• _THE TASK_
The listing below contains a span that opens with the line containing "- New semaphore" and closes with the line containing "waits per panel.". Return that span exactly.

------ THE INPUT

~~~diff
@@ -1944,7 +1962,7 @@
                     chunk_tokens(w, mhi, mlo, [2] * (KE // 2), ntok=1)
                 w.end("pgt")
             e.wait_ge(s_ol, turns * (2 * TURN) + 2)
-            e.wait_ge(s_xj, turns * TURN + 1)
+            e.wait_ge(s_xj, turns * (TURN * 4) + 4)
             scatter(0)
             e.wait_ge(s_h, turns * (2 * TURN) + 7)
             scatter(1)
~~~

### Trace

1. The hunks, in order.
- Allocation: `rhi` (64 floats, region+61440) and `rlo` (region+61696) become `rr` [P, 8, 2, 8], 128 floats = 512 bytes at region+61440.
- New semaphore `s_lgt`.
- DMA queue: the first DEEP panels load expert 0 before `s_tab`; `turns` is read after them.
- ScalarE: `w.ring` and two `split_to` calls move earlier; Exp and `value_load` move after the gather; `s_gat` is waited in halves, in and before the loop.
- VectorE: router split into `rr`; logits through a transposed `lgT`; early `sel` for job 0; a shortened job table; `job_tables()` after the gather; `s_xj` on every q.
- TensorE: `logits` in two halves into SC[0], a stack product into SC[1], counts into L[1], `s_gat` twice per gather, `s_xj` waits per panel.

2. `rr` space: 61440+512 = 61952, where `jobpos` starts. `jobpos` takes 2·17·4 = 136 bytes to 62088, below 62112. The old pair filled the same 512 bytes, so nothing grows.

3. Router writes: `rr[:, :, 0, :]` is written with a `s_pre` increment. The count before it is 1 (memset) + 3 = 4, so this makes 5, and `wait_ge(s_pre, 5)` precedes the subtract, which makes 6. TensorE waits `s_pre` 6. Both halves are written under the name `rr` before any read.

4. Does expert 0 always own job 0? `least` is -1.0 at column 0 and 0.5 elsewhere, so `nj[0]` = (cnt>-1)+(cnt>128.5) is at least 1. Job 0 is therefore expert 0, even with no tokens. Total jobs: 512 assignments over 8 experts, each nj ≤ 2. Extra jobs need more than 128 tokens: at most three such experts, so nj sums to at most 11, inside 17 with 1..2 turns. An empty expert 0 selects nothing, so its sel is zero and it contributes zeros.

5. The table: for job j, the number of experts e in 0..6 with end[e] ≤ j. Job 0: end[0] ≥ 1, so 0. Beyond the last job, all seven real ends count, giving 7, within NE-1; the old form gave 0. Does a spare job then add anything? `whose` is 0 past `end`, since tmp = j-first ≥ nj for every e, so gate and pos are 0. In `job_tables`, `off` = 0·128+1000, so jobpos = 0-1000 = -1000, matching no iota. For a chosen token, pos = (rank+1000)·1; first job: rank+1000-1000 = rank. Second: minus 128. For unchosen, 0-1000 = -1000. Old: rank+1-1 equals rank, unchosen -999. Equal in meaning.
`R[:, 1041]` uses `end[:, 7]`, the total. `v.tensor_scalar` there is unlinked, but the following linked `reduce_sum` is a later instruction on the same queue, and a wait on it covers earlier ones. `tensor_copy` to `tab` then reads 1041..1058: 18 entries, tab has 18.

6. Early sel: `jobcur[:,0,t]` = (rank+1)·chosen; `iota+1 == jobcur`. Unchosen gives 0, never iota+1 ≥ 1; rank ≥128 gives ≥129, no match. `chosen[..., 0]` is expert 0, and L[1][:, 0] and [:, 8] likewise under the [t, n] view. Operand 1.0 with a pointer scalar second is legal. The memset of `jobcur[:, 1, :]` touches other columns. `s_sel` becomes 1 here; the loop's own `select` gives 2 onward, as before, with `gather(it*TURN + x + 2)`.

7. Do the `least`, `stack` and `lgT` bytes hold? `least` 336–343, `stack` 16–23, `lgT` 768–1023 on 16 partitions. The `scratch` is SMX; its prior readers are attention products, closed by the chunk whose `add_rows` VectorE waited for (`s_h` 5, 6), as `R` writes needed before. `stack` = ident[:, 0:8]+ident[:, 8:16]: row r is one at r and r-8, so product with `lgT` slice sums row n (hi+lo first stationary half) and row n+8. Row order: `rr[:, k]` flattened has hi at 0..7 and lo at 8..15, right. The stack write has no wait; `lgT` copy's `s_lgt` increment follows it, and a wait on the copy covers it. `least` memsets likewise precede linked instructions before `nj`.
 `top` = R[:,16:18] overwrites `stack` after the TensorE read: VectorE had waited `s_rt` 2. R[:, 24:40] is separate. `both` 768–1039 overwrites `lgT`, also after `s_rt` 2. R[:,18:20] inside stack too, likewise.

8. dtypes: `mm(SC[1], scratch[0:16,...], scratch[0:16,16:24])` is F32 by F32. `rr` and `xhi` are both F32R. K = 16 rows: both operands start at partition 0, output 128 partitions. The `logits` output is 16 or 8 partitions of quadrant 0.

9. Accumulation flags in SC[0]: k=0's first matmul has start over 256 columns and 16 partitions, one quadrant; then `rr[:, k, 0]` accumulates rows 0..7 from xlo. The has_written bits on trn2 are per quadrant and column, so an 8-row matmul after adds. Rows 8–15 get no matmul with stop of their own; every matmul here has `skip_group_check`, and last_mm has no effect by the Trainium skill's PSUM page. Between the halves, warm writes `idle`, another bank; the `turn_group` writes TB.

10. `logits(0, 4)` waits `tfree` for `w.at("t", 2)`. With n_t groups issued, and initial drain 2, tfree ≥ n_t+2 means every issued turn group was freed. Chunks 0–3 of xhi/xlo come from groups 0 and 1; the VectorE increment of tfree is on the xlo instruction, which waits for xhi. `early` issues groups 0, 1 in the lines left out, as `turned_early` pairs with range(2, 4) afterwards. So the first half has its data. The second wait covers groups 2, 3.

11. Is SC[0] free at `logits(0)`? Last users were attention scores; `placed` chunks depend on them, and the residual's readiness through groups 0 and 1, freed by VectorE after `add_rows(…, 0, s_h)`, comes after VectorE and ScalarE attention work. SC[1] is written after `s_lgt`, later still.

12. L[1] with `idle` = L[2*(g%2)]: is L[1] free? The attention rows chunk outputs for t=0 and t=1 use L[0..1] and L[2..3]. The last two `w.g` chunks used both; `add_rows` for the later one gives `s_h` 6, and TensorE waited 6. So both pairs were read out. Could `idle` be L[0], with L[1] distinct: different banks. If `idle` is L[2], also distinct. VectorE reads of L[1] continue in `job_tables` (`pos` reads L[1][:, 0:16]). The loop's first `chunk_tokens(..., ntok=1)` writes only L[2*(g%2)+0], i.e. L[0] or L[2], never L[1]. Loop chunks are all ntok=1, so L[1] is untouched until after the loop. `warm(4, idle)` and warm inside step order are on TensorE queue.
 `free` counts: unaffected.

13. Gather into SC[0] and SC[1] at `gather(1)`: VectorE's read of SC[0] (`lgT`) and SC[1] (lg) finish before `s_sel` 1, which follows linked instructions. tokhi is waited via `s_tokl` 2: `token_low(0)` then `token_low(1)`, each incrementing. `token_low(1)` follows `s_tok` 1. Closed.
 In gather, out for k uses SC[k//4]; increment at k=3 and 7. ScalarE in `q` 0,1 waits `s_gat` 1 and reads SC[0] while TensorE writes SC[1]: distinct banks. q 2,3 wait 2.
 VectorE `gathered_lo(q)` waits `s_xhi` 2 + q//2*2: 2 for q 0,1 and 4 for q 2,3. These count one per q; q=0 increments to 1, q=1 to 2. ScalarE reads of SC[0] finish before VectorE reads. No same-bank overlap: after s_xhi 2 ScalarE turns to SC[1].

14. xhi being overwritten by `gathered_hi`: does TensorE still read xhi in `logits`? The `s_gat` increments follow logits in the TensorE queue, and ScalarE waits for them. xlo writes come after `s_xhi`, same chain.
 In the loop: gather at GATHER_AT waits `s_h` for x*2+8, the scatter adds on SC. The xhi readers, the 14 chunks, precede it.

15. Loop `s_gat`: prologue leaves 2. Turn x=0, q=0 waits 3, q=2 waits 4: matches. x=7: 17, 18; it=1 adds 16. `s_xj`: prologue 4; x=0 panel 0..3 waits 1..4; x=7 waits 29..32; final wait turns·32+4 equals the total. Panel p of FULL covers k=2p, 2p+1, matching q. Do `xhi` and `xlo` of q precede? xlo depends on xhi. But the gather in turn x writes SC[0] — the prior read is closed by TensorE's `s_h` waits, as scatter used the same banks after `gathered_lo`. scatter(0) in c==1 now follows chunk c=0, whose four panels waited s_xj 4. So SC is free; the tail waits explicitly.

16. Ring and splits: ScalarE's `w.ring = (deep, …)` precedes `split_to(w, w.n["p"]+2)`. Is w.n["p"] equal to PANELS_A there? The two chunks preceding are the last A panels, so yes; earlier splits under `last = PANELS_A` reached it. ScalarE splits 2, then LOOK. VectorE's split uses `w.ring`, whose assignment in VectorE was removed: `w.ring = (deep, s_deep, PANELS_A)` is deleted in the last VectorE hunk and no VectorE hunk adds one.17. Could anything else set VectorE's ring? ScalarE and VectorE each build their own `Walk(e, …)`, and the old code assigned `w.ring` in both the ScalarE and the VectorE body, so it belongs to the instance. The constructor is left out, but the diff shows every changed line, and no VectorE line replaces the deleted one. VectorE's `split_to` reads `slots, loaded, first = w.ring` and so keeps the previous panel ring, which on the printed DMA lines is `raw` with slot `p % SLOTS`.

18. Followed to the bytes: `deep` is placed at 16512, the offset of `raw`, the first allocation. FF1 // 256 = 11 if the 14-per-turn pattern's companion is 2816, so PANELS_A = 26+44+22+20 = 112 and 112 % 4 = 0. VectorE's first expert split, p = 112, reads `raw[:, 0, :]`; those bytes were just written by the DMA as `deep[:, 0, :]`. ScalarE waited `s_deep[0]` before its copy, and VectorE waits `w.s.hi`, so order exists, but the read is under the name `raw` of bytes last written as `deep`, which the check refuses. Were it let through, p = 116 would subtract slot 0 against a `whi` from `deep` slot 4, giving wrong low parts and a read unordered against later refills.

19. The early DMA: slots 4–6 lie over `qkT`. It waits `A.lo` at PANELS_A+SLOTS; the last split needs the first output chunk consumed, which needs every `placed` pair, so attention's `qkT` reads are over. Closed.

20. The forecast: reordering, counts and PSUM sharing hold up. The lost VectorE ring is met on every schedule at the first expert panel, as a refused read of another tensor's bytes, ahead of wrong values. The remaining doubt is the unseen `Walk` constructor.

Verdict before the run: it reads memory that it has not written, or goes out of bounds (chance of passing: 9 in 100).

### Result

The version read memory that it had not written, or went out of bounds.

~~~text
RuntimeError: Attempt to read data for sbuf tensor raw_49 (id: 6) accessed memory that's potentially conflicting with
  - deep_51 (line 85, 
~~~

------------

• _TASK RESULT_
- New semaphore `s_lgt`.
- DMA queue: the first DEEP panels load expert 0 before `s_tab`; `turns` is read after them.
- ScalarE: `w.ring` and two `split_to` calls move earlier; Exp and `value_load` move after the gather; `s_gat` is waited in halves, in and before the loop.
- VectorE: router split into `rr`; logits through a transposed `lgT`; early `sel` for job 0; a shortened job table; `job_tables()` after the gather; `s_xj` on every q.
- TensorE: `logits` in two halves into SC[0], a stack product into SC[1], counts into L[1], `s_gat` twice per gather, `s_xj` waits per panel.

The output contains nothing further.